Segment Open

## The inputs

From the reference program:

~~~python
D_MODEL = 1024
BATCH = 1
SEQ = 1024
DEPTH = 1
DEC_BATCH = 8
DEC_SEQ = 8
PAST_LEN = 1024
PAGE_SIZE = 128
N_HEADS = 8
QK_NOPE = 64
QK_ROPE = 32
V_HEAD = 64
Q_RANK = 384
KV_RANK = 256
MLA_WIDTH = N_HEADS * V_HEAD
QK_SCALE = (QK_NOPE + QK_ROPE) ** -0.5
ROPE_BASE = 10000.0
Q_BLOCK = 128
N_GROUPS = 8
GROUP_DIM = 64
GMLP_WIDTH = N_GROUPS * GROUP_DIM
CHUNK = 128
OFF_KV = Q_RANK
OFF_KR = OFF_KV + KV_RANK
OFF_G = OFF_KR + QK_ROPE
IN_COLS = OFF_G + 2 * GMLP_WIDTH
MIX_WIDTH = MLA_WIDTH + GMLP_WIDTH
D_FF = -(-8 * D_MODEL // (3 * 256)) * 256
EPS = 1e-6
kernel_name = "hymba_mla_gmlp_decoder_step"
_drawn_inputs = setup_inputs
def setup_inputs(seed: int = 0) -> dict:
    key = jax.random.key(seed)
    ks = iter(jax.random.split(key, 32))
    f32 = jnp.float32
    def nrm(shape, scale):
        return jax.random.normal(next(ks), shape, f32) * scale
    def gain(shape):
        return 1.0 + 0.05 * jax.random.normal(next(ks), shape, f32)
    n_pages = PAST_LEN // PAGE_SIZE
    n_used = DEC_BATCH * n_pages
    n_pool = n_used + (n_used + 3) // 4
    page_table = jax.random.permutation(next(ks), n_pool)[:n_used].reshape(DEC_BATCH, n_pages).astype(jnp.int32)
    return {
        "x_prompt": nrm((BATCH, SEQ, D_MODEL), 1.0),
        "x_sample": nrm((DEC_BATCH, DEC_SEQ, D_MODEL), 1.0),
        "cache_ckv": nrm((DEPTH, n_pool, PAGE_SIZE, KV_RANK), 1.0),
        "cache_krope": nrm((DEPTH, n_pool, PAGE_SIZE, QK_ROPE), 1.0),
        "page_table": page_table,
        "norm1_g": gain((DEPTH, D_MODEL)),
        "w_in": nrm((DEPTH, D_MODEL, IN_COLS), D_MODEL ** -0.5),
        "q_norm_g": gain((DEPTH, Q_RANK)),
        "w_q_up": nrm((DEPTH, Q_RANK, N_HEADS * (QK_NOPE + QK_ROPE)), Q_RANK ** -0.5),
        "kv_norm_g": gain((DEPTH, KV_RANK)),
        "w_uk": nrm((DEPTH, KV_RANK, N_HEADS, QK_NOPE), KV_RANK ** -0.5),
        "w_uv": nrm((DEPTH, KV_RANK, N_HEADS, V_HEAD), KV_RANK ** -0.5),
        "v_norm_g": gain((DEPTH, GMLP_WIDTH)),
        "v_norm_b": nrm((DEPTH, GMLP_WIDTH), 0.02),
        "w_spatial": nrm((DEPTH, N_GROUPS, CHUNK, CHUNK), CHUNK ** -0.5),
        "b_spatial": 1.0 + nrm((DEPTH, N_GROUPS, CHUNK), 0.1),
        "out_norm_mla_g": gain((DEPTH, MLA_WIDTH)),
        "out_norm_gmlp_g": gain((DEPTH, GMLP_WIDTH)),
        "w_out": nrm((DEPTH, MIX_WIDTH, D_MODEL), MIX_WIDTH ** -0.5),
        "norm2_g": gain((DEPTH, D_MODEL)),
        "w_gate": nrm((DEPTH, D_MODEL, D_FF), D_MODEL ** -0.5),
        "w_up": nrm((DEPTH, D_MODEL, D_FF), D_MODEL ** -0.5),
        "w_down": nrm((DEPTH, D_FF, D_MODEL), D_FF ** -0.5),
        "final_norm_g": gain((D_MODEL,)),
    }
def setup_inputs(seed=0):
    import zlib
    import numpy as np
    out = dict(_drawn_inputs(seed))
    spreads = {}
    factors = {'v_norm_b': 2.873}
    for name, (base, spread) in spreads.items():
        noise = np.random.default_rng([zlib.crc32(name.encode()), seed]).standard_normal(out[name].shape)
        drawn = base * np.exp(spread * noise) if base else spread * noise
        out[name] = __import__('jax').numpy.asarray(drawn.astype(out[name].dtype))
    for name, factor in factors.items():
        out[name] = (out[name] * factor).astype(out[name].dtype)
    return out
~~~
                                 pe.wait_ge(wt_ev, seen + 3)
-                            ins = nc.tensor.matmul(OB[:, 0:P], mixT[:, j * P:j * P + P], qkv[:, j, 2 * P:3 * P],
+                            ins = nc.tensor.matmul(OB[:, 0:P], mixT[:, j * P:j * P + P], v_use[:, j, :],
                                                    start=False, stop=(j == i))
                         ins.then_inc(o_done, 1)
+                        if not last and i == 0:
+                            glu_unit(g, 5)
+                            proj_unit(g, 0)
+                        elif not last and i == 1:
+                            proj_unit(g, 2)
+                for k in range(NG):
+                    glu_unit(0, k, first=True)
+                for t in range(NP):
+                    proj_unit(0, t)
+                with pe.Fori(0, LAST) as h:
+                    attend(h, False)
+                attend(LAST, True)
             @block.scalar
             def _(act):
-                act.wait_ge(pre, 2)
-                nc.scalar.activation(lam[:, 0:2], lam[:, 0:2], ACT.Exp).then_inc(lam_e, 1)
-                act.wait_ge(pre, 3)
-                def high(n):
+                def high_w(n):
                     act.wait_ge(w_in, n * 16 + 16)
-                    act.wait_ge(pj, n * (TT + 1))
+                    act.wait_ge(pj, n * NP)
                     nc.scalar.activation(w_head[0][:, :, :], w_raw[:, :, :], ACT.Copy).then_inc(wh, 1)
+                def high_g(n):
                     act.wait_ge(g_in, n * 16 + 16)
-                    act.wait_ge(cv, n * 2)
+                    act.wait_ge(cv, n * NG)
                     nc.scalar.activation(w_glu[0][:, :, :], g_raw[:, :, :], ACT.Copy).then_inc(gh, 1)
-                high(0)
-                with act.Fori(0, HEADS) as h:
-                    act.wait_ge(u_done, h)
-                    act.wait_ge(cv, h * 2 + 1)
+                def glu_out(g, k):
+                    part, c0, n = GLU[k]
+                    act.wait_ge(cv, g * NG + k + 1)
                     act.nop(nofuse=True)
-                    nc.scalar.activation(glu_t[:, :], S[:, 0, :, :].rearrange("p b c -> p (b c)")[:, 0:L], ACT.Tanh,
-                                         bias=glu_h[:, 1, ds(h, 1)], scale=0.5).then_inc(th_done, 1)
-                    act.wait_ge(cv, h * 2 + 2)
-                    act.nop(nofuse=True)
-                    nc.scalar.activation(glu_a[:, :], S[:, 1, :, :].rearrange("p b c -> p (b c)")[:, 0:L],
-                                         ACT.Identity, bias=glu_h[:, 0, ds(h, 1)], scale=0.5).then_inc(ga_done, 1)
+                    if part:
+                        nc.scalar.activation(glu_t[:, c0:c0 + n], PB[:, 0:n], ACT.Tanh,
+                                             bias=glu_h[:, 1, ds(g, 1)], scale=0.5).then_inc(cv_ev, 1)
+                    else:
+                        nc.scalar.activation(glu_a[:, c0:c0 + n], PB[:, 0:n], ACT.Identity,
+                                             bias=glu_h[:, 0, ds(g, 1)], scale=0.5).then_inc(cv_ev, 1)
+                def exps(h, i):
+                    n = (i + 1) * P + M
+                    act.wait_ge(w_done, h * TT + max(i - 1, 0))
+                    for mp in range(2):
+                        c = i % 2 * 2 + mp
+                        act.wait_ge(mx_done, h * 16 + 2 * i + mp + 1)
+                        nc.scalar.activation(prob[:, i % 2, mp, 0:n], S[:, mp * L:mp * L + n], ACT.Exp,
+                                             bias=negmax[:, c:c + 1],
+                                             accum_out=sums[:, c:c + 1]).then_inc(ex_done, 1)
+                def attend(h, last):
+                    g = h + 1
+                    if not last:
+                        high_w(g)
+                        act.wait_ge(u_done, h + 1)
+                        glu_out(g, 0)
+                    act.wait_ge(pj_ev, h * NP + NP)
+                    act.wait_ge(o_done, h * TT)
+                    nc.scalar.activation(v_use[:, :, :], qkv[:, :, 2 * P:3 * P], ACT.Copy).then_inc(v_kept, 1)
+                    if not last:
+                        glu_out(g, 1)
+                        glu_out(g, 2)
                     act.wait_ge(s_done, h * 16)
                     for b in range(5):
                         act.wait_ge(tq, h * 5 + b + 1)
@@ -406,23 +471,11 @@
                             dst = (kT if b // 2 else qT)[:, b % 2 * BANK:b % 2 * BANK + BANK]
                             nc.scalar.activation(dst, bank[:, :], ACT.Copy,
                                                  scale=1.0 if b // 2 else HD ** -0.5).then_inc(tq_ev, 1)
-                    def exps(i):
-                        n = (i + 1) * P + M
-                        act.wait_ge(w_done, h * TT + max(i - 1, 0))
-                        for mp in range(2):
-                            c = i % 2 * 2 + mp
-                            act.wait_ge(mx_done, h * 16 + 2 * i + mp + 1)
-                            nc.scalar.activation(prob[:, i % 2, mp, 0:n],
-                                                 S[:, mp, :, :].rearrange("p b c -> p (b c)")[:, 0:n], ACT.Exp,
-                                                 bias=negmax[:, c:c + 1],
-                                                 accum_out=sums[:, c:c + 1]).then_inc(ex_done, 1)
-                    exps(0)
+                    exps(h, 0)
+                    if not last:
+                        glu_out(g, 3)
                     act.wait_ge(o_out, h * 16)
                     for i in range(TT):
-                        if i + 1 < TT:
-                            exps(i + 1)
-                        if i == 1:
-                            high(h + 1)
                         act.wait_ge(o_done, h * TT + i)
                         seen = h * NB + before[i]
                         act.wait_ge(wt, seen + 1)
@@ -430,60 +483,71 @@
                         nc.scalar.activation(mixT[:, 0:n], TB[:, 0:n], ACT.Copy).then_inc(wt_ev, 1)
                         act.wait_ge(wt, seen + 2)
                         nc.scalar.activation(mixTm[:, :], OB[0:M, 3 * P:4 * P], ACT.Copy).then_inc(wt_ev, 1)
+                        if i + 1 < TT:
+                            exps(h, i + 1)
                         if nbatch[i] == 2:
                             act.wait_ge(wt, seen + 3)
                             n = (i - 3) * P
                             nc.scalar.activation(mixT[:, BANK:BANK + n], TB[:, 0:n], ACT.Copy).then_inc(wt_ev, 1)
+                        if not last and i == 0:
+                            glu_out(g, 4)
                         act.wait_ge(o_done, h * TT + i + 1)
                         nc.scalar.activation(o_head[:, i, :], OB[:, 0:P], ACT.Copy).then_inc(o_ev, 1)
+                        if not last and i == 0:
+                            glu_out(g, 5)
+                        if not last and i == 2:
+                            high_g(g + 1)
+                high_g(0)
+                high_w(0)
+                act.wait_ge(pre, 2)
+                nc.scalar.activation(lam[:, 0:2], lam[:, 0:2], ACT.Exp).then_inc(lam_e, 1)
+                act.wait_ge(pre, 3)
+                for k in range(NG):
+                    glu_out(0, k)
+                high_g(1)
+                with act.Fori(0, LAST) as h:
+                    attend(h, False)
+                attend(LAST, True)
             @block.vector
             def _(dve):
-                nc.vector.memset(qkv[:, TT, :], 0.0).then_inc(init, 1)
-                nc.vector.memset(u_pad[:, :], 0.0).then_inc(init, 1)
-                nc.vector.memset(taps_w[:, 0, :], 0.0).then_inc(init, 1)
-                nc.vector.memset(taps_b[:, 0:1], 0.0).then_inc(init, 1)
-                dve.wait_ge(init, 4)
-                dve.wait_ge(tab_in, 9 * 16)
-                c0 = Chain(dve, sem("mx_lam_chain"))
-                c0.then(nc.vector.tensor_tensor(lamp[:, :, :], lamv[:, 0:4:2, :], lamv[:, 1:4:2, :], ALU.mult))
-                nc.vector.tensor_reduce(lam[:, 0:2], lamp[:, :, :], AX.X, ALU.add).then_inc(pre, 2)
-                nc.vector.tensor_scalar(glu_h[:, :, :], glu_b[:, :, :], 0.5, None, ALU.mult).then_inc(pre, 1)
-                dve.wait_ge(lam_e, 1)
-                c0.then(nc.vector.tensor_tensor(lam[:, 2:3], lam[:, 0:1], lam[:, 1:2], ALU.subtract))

Segment Closed
Segment Open

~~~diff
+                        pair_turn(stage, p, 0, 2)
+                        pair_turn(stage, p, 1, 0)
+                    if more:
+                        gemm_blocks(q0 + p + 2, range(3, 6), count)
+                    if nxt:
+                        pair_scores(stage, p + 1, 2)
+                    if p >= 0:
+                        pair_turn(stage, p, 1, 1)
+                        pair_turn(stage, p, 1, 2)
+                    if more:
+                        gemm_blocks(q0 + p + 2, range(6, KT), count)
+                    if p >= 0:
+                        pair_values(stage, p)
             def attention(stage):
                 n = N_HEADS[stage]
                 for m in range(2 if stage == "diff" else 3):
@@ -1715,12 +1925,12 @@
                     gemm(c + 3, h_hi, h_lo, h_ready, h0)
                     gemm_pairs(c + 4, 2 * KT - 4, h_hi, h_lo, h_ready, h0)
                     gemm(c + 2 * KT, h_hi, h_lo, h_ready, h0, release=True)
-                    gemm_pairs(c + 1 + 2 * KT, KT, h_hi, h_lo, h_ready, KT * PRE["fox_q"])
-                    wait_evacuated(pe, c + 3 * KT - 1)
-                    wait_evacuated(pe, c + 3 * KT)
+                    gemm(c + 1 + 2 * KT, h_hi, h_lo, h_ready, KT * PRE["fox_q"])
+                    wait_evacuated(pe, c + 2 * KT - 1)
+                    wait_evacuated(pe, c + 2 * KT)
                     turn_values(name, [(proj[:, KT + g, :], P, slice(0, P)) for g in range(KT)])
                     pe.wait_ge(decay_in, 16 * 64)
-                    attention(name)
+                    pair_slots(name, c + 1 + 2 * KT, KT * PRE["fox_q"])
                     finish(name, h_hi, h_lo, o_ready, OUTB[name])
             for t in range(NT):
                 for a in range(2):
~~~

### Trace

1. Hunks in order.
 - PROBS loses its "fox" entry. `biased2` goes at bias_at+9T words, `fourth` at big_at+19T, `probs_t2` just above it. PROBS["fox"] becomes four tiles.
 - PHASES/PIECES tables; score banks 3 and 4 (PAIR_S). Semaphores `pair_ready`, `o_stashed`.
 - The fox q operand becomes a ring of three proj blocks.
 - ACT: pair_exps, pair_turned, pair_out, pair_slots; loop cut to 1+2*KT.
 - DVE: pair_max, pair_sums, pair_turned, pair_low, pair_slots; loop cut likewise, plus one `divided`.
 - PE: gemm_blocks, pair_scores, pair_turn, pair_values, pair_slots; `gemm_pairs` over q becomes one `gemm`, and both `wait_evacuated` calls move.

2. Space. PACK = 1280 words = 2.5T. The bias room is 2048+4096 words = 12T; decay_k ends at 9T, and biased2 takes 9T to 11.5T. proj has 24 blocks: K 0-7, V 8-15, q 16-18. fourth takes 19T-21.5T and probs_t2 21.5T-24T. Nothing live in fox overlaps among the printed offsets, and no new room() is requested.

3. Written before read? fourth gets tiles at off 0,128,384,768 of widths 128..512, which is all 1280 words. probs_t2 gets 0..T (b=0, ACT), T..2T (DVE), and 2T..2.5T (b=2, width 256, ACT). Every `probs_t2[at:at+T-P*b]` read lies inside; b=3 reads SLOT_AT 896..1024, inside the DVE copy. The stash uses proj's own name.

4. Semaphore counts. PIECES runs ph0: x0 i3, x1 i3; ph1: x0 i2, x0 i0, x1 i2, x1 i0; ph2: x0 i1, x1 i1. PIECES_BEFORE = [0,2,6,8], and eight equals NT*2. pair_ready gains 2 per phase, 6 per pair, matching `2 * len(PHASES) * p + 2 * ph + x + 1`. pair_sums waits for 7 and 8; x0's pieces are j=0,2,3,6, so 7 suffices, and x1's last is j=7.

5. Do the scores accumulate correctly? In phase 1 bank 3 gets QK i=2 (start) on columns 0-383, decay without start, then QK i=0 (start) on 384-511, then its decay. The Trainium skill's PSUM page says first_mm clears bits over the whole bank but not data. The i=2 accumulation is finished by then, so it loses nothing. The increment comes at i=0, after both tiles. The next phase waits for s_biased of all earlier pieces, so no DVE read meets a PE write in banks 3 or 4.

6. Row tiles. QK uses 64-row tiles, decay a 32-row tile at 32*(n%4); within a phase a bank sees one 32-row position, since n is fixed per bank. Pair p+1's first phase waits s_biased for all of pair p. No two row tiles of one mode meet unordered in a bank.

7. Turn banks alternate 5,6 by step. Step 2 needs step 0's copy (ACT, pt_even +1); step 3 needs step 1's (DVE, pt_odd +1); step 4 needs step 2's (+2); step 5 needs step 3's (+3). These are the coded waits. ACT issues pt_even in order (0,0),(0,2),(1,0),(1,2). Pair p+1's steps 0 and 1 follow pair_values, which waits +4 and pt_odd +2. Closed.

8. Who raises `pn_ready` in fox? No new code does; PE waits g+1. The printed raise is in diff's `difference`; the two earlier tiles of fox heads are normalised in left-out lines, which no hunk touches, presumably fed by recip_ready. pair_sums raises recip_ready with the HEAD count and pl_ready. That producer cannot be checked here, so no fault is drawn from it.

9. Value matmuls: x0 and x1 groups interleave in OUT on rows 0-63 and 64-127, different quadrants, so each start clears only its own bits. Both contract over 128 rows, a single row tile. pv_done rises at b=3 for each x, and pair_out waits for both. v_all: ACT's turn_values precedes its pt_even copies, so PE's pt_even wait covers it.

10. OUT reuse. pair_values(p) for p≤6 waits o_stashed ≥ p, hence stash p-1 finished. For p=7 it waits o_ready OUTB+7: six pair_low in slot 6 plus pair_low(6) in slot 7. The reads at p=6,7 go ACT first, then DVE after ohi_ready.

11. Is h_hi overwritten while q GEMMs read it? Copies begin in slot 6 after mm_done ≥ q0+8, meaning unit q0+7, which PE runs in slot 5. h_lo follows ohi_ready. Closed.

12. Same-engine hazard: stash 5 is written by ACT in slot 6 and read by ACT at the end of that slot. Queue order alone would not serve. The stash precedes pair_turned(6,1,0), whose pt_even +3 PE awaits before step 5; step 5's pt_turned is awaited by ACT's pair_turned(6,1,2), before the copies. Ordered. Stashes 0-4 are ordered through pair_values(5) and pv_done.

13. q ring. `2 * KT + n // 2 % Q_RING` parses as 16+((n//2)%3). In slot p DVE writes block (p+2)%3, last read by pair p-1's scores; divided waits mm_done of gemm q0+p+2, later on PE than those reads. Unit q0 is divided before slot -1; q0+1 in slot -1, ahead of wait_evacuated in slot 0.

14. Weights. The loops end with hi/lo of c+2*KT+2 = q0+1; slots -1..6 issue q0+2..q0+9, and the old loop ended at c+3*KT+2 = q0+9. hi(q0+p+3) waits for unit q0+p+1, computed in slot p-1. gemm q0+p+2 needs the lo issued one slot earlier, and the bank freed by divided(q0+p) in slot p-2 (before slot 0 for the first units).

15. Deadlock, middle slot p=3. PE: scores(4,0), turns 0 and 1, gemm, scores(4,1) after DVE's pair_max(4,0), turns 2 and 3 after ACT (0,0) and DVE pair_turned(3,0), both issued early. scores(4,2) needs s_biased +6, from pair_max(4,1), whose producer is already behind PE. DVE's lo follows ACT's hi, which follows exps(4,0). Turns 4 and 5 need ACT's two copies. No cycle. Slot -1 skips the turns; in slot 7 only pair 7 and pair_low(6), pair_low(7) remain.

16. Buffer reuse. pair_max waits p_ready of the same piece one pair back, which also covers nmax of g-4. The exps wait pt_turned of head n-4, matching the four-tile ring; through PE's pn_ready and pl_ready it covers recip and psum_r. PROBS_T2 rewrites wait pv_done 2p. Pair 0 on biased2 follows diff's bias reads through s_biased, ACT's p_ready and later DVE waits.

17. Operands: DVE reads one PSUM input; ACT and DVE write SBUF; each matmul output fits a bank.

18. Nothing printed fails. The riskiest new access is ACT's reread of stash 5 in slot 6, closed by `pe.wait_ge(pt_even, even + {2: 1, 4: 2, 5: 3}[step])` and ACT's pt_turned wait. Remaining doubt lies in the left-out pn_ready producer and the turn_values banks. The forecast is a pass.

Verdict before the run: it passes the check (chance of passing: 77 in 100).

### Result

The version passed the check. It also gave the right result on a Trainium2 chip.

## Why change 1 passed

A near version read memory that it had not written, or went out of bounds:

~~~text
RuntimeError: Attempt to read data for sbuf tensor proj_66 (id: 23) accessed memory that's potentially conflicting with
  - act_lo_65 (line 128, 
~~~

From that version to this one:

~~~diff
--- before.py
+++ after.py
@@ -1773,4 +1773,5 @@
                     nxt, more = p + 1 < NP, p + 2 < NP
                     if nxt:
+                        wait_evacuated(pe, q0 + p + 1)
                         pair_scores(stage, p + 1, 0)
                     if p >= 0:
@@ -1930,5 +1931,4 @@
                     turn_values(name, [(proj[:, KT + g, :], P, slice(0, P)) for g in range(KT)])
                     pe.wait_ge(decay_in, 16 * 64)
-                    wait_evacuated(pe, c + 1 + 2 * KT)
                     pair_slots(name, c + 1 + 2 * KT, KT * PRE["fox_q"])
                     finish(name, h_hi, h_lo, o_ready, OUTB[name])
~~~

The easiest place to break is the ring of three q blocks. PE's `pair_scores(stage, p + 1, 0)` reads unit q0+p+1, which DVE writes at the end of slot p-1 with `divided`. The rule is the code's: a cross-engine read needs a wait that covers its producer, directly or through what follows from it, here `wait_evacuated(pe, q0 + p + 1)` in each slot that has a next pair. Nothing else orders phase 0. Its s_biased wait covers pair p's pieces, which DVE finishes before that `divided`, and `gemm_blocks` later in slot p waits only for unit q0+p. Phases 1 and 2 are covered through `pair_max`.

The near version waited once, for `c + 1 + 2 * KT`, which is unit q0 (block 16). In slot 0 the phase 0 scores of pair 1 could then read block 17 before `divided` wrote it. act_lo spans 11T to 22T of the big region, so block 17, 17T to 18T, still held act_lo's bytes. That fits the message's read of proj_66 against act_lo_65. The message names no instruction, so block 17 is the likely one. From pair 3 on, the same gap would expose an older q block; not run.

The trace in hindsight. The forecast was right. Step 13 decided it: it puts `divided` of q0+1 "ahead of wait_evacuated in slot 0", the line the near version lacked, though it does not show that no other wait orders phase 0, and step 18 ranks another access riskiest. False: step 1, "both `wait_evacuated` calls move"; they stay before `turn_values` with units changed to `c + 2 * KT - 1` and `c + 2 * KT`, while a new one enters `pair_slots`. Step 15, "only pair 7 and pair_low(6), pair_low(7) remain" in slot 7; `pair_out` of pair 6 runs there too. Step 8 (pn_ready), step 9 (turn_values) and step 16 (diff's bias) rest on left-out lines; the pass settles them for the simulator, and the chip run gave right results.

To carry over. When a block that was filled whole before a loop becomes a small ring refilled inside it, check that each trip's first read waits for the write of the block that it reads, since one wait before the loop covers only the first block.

Segment Closed

All lines in the listing above that contain "gets" should be shown.

» SOLUTION TO THIS EXERCISE:
3. Written before read? fourth gets tiles at off 0,128,384,768 of widths 128..512, which is all 1280 words. probs_t2 gets 0..T (b=0, ACT), T..2T (DVE), and 2T..2.5T (b=2, width 256, ACT). Every `probs_t2[at:at+T-P*b]` read lies inside; b=3 reads SLOT_AT 896..1024, inside the DVE copy. The stash uses proj's own name.
5. Do the scores accumulate correctly? In phase 1 bank 3 gets QK i=2 (start) on columns 0-383, decay without start, then QK i=0 (start) on 384-511, then its decay. The Trainium skill's PSUM page says first_mm clears bits over the whole bank but not data. The i=2 accumulation is finished by then, so it loses nothing. The increment comes at i=0, after both tiles. The next phase waits for s_biased of all earlier pieces, so no DVE read meets a PE write in banks 3 or 4.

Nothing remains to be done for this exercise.